Segment Start: MATERIALS PROVIDED

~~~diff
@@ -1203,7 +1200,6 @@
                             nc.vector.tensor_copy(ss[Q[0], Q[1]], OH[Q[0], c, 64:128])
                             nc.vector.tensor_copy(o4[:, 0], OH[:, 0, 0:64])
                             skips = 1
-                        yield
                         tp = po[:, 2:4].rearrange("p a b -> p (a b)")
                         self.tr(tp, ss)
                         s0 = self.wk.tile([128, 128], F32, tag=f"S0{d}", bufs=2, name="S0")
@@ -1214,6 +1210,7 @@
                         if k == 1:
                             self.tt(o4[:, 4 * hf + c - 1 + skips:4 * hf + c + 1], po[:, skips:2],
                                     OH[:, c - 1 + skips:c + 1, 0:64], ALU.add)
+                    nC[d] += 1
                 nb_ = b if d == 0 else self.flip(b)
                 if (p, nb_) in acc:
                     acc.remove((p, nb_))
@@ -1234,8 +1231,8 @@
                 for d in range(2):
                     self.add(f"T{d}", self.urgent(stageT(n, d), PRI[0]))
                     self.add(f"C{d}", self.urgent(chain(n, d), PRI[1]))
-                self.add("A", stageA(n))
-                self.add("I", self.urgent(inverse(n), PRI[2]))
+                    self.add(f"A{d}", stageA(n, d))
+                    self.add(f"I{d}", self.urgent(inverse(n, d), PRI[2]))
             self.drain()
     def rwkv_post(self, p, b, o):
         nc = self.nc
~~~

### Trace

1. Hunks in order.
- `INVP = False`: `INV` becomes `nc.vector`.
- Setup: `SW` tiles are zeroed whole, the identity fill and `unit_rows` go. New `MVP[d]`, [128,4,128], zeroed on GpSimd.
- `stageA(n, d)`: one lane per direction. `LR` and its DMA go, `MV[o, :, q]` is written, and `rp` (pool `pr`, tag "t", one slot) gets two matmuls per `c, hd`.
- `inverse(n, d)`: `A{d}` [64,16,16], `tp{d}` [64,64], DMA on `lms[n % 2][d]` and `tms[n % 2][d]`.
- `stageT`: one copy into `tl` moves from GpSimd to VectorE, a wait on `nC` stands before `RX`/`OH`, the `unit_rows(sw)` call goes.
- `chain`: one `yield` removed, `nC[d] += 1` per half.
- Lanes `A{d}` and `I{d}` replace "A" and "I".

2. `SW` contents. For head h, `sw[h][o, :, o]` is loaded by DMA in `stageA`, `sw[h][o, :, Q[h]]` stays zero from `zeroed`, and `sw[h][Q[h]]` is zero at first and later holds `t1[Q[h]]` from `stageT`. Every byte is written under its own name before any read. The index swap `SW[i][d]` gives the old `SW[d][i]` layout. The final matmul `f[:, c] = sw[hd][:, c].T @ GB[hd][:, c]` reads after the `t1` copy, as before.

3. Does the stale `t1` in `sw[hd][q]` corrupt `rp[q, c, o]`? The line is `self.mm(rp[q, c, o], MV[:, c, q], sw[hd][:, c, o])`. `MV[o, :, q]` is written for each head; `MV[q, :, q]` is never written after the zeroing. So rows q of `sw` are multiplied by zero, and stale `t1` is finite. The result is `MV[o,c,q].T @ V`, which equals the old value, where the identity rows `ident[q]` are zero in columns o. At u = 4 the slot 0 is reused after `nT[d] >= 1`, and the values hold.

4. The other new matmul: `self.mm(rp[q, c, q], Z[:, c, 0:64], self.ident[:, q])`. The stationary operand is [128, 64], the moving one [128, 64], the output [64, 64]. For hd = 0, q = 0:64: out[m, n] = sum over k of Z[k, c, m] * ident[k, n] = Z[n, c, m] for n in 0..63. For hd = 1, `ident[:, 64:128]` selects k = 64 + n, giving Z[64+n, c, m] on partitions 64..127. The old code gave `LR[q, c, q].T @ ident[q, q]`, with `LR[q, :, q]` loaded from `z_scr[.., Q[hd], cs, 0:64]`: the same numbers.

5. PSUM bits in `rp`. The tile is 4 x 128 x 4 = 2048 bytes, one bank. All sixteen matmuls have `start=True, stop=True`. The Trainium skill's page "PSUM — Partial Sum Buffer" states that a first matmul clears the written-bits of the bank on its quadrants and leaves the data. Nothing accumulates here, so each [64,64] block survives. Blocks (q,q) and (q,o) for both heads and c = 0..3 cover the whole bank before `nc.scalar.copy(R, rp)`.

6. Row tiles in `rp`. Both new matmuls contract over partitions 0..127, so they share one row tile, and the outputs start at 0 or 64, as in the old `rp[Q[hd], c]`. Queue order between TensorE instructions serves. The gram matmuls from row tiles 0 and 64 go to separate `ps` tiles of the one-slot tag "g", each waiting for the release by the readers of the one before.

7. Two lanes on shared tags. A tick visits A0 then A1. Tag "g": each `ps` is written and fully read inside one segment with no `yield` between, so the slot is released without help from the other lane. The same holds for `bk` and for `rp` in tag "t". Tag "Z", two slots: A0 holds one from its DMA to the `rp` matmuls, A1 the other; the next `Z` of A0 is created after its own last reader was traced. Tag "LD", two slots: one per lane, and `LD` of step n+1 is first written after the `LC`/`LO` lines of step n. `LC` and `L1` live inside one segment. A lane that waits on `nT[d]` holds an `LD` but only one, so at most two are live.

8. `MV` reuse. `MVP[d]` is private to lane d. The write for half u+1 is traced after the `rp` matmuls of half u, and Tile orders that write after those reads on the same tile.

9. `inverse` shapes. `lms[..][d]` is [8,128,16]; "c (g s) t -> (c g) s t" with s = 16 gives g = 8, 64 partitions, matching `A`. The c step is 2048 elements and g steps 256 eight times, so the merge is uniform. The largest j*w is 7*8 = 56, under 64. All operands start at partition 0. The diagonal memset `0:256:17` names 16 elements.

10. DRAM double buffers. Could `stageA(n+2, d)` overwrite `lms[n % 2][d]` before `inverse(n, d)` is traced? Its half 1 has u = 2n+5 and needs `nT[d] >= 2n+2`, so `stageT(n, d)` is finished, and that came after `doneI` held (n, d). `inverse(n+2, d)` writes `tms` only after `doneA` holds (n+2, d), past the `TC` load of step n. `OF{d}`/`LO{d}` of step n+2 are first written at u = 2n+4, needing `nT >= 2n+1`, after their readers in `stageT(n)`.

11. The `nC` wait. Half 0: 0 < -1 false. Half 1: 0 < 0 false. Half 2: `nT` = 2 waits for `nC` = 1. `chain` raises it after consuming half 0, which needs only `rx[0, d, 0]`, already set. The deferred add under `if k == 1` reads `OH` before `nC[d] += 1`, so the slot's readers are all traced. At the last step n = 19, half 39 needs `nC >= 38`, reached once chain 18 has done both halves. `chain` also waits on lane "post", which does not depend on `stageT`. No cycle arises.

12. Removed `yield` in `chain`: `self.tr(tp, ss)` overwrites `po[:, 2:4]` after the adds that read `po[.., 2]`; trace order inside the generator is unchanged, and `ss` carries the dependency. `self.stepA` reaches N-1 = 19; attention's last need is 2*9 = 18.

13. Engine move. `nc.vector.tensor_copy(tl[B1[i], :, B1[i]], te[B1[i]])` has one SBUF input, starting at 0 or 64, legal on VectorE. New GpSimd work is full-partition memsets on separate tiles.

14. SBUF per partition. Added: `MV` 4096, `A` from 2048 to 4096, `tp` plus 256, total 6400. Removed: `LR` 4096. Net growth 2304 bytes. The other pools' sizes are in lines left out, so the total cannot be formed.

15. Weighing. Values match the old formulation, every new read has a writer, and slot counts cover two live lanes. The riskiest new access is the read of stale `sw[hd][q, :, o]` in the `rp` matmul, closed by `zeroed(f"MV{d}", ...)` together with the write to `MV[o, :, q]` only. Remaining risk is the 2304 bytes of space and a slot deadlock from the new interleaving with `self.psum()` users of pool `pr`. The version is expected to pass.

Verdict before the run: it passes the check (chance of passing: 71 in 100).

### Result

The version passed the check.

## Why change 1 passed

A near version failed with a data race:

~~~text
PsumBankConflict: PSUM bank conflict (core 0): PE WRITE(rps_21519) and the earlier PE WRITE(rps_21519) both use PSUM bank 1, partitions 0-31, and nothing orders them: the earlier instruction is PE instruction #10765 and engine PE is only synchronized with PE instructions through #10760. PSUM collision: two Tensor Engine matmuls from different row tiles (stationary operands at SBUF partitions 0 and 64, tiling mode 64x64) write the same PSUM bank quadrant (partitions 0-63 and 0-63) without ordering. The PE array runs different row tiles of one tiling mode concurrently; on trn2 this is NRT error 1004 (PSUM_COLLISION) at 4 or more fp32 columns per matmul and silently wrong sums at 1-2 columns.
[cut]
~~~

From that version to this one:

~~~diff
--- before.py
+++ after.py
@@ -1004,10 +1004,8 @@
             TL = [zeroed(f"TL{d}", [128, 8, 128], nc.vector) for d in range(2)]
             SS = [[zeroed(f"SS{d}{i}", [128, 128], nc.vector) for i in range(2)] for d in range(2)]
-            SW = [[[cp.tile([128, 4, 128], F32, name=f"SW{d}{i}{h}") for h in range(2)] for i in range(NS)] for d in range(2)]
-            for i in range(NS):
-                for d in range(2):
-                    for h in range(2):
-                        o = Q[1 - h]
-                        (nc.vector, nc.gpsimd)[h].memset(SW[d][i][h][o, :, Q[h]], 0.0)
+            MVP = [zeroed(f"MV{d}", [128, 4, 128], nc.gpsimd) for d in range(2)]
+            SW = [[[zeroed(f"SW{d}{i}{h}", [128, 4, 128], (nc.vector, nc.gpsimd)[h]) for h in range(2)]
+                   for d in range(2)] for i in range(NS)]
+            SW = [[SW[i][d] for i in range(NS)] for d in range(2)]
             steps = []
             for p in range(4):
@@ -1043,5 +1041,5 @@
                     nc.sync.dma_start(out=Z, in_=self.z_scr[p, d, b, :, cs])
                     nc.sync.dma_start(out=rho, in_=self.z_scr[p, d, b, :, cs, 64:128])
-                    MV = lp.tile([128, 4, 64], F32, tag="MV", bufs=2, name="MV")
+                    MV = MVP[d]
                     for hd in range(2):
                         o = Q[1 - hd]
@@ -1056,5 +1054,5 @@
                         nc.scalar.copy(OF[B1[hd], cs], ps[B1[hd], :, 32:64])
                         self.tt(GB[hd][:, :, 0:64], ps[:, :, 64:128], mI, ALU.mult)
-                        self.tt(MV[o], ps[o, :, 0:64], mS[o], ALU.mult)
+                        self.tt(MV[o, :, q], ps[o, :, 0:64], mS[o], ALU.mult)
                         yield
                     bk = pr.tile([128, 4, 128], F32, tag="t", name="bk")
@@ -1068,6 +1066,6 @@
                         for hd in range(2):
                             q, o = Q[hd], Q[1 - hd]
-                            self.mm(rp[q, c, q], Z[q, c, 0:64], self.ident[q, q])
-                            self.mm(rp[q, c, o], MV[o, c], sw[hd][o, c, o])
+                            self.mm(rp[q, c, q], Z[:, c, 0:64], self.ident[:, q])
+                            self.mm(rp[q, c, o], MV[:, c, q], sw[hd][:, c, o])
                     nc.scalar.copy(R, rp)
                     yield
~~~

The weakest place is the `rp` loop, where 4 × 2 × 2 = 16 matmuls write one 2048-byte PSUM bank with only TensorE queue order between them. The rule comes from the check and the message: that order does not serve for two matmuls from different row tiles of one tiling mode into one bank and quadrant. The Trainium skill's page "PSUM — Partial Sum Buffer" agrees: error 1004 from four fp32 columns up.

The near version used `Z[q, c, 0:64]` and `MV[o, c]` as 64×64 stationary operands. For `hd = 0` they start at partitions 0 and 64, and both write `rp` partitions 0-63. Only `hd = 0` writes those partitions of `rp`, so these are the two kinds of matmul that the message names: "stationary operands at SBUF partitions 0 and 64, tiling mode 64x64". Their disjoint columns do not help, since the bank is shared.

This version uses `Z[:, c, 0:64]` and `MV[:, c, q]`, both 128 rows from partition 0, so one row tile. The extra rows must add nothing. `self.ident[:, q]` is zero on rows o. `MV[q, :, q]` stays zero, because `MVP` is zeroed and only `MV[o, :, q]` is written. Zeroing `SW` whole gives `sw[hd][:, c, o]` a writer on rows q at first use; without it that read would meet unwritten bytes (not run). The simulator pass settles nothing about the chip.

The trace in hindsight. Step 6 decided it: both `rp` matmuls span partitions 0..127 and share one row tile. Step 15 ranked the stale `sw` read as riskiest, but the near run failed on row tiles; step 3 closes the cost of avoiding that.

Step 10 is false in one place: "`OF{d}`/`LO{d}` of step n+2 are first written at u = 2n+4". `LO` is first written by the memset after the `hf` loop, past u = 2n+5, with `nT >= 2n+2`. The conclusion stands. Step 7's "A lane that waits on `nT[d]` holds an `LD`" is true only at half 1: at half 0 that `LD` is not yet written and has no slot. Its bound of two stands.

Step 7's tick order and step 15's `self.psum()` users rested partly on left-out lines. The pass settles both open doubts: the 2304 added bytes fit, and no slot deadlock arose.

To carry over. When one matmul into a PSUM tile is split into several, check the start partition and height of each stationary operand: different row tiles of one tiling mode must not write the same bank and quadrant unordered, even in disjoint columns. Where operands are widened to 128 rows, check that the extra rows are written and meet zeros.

Segment End: MATERIALS PROVIDED

PROBLEM DETAILS
Return every line from the records above that holds the word "under".

EXERCISE OUTPUT
2. `SW` contents. For head h, `sw[h][o, :, o]` is loaded by DMA in `stageA`, `sw[h][o, :, Q[h]]` stays zero from `zeroed`, and `sw[h][Q[h]]` is zero at first and later holds `t1[Q[h]]` from `stageT`. Every byte is written under its own name before any read. The index swap `SW[i][d]` gives the old `SW[d][i]` layout. The final matmul `f[:, c] = sw[hd][:, c].T @ GB[hd][:, c]` reads after the `t1` copy, as before.
9. `inverse` shapes. `lms[..][d]` is [8,128,16]; "c (g s) t -> (c g) s t" with s = 16 gives g = 8, 64 partitions, matching `A`. The c step is 2048 elements and g steps 256 eight times, so the merge is uniform. The largest j*w is 7*8 = 56, under 64. All operands start at partition 0. The diagonal memset `0:256:17` names 16 elements.
11. The `nC` wait. Half 0: 0 < -1 false. Half 1: 0 < 0 false. Half 2: `nT` = 2 waits for `nC` = 1. `chain` raises it after consuming half 0, which needs only `rx[0, d, 0]`, already set. The deferred add under `if k == 1` reads `OH` before `nC[d] += 1`, so the slot's readers are all traced. At the last step n = 19, half 39 needs `nC >= 38`, reached once chain 18 has done both halves. `chain` also waits on lane "post", which does not depend on `stageT`. No cycle arises.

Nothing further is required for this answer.